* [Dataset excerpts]
BEGIN

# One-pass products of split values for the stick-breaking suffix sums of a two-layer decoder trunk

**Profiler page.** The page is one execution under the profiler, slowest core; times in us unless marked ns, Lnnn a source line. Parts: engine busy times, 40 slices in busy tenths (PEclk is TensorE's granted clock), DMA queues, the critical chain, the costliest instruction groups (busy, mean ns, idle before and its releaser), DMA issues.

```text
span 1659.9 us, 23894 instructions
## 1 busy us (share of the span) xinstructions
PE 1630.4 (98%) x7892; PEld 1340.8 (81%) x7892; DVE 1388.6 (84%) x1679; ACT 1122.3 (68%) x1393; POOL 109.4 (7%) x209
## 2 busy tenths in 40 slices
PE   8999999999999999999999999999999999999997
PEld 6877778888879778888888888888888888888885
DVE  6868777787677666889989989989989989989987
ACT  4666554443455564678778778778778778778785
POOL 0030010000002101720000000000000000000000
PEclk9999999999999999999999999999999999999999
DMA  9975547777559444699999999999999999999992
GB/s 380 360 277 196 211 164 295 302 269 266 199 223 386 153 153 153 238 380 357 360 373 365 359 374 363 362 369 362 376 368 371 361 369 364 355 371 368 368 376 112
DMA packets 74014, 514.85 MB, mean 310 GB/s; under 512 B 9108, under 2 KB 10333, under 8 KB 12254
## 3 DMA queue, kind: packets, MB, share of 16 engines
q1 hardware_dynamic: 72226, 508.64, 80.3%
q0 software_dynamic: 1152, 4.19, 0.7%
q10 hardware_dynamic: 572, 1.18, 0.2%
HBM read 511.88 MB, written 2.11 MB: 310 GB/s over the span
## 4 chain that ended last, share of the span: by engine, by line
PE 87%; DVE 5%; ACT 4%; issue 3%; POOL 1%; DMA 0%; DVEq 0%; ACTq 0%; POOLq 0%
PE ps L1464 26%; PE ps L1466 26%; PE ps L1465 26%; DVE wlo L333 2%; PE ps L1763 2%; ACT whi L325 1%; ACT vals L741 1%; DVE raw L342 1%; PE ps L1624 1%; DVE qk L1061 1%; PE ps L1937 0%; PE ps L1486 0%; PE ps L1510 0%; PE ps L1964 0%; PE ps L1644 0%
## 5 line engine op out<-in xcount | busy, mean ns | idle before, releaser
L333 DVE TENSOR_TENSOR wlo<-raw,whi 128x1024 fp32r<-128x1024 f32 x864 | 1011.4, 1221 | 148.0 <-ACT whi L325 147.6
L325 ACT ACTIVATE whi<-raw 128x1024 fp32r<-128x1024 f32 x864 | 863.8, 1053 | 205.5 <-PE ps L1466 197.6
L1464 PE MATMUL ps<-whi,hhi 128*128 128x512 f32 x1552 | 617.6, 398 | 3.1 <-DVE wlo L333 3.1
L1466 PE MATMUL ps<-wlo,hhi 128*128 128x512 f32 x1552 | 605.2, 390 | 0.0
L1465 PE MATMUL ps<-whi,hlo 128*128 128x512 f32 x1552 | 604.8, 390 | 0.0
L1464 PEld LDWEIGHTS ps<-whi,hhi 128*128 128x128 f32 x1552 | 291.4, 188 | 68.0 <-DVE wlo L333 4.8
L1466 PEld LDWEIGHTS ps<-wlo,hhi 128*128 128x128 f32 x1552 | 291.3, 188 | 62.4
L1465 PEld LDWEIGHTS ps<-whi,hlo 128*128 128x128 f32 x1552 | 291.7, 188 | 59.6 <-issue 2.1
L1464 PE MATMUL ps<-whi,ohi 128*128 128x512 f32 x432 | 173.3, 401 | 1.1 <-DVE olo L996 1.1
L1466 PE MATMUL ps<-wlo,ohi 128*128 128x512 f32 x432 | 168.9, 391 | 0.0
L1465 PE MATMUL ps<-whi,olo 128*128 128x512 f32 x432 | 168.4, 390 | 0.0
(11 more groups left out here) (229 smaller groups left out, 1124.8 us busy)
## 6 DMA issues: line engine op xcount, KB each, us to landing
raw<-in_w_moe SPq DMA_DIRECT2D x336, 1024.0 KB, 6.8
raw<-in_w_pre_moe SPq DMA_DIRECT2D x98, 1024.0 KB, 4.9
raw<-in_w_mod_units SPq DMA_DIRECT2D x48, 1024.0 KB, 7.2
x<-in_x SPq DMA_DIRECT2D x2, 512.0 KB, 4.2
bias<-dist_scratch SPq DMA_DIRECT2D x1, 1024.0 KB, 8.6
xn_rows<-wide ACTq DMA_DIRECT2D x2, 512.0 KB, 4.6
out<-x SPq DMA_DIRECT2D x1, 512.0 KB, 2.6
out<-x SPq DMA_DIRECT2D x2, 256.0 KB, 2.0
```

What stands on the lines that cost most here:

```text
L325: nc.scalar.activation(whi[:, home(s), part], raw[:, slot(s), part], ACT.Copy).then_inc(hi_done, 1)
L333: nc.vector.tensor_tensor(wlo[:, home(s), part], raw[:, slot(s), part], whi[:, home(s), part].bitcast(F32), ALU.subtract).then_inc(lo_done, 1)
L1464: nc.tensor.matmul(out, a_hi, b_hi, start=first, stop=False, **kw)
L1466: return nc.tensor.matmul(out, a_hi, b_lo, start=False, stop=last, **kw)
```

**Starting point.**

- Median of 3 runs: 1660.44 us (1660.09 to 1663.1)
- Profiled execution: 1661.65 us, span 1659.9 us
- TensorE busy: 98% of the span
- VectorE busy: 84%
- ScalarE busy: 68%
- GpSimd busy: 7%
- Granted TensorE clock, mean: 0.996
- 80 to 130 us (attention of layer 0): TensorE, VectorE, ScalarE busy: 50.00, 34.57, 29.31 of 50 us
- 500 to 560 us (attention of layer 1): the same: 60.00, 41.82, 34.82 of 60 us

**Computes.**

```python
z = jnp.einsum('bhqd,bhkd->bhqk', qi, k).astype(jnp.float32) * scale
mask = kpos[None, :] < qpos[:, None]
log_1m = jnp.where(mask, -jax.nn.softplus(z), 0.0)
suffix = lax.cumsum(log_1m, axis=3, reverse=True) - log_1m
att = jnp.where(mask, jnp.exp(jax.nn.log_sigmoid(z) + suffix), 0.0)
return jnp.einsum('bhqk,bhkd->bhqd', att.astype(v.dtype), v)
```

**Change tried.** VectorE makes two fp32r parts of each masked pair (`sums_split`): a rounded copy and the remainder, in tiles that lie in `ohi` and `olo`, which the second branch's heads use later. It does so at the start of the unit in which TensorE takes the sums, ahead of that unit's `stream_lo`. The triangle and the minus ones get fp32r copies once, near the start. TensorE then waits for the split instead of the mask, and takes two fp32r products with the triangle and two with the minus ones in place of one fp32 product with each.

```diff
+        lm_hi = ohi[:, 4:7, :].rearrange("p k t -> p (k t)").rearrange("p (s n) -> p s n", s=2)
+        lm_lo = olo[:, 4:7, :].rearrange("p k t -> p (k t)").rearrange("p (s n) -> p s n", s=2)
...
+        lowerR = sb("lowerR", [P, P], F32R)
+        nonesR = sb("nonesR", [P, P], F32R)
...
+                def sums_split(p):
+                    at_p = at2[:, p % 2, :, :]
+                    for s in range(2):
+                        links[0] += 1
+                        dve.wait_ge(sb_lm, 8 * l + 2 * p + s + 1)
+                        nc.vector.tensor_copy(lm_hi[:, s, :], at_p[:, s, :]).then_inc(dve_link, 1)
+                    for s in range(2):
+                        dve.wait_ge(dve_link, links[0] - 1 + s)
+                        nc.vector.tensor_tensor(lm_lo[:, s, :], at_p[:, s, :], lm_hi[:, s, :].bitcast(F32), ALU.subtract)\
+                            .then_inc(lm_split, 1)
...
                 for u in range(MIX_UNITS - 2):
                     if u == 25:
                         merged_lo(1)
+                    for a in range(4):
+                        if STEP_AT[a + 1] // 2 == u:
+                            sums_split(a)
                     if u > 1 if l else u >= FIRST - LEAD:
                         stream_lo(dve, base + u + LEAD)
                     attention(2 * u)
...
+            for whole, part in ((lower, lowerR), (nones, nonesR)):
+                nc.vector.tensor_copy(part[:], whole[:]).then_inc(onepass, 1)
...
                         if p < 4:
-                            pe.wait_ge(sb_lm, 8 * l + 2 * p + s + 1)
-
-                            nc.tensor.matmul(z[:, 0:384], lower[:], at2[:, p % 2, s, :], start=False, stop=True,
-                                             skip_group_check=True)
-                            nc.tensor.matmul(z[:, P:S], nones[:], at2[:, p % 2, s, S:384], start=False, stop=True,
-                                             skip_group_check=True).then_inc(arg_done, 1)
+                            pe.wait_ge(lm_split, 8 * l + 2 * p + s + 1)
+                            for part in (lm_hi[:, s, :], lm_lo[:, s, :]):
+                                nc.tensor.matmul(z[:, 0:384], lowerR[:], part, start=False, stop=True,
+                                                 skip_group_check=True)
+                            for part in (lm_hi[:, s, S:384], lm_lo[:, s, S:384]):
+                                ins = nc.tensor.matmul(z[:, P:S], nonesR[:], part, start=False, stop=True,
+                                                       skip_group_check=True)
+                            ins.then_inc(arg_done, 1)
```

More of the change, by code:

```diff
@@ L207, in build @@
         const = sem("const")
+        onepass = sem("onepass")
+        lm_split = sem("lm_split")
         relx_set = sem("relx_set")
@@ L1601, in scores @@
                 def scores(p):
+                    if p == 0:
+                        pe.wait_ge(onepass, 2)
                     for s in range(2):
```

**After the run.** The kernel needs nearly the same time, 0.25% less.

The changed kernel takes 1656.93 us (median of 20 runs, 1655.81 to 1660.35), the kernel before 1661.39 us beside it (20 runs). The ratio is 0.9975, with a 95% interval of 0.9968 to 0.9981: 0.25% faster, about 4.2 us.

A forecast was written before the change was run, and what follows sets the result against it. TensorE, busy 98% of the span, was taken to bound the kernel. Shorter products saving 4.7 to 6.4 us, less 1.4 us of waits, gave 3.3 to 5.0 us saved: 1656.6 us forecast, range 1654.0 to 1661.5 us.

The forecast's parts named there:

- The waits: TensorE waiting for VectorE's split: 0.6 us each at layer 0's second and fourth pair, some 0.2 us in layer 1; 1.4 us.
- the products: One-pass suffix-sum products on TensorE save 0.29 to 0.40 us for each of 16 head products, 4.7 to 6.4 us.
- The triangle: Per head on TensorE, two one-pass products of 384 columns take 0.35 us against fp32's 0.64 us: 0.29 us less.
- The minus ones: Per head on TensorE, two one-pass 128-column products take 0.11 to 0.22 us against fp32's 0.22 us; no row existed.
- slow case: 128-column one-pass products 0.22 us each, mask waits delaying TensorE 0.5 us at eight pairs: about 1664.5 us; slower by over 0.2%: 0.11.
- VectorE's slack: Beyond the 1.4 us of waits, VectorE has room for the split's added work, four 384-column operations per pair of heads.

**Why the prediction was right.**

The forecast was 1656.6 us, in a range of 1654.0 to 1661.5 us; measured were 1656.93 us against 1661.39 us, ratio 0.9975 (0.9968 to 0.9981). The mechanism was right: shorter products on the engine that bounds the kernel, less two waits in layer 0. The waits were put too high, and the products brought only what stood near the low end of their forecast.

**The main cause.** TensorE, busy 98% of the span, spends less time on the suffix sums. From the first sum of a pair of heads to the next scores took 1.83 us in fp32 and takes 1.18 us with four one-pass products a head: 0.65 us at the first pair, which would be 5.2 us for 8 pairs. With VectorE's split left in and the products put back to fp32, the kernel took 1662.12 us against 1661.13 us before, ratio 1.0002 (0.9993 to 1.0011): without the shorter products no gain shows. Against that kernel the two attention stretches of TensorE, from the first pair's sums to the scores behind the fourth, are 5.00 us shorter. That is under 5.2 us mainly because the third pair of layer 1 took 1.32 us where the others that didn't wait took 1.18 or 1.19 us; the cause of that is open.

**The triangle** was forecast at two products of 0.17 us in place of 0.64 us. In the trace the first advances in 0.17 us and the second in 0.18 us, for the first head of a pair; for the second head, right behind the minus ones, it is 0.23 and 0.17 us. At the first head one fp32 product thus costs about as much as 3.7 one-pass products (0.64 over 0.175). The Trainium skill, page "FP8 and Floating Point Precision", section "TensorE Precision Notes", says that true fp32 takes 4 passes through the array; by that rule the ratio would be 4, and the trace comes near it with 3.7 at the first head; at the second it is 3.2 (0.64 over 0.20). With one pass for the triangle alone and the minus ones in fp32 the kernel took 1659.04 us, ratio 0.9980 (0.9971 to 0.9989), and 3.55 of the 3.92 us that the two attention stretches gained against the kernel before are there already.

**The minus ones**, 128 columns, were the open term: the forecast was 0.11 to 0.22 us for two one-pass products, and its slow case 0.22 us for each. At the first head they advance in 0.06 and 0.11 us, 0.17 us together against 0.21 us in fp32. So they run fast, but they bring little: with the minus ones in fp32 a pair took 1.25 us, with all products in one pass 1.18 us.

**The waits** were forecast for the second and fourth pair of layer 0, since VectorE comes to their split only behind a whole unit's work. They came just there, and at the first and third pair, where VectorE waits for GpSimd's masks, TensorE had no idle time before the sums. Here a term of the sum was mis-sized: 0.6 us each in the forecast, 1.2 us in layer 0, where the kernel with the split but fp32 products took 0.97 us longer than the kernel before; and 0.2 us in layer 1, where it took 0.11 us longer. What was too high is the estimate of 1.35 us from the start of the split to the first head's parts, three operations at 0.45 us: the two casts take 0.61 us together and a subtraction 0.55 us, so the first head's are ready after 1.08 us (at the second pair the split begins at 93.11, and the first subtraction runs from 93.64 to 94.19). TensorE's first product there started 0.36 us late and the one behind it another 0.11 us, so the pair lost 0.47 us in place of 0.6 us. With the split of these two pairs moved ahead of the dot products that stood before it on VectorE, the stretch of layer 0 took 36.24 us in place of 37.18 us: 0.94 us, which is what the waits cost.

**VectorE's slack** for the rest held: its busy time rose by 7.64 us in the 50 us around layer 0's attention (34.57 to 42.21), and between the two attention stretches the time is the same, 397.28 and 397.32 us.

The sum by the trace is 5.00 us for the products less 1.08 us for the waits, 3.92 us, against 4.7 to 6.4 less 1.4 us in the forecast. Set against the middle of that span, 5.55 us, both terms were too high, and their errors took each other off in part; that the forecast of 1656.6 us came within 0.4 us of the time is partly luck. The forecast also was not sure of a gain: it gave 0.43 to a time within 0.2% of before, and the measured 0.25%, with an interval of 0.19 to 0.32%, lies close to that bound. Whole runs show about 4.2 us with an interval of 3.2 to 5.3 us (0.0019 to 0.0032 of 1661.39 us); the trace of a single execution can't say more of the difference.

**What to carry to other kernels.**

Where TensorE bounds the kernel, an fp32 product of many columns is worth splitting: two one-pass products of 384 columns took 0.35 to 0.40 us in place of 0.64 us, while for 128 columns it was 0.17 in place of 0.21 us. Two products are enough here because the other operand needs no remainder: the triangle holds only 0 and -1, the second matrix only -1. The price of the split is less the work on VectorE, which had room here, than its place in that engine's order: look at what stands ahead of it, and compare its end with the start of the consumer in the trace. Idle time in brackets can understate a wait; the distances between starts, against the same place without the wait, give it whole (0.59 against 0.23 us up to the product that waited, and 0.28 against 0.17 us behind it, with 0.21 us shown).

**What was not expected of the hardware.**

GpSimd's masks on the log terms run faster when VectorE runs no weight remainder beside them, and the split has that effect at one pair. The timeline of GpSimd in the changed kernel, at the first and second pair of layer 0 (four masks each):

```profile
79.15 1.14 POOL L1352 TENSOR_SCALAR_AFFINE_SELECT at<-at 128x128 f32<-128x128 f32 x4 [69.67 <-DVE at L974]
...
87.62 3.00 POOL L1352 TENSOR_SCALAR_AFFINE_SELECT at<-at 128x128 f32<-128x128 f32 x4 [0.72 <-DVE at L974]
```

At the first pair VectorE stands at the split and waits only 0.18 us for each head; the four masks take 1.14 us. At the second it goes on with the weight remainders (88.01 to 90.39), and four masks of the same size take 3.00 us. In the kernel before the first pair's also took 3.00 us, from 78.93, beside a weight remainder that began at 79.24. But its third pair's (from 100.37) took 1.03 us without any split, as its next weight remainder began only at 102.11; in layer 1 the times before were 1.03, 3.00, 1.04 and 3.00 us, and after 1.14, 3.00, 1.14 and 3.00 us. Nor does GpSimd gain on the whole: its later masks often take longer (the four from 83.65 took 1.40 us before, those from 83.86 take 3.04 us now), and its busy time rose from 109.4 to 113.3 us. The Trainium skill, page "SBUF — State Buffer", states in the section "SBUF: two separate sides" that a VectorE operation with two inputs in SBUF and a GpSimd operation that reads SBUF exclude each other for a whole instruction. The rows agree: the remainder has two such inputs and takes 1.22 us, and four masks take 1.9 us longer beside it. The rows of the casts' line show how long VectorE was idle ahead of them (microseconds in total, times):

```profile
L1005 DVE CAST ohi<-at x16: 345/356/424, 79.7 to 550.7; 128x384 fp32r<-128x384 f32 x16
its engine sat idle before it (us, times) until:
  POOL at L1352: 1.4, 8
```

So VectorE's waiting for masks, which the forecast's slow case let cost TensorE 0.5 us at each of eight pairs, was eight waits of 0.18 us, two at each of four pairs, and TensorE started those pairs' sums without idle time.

END

* [Work task]
Pick out the lines above containing the word "tenths", then copy them.

* [Expected answer]
**Profiler page.** The page is one execution under the profiler, slowest core; times in us unless marked ns, Lnnn a source line. Parts: engine busy times, 40 slices in busy tenths (PEclk is TensorE's granted clock), DMA queues, the critical chain, the costliest instruction groups (busy, mean ns, idle before and its releaser), DMA issues.
## 2 busy tenths in 40 slices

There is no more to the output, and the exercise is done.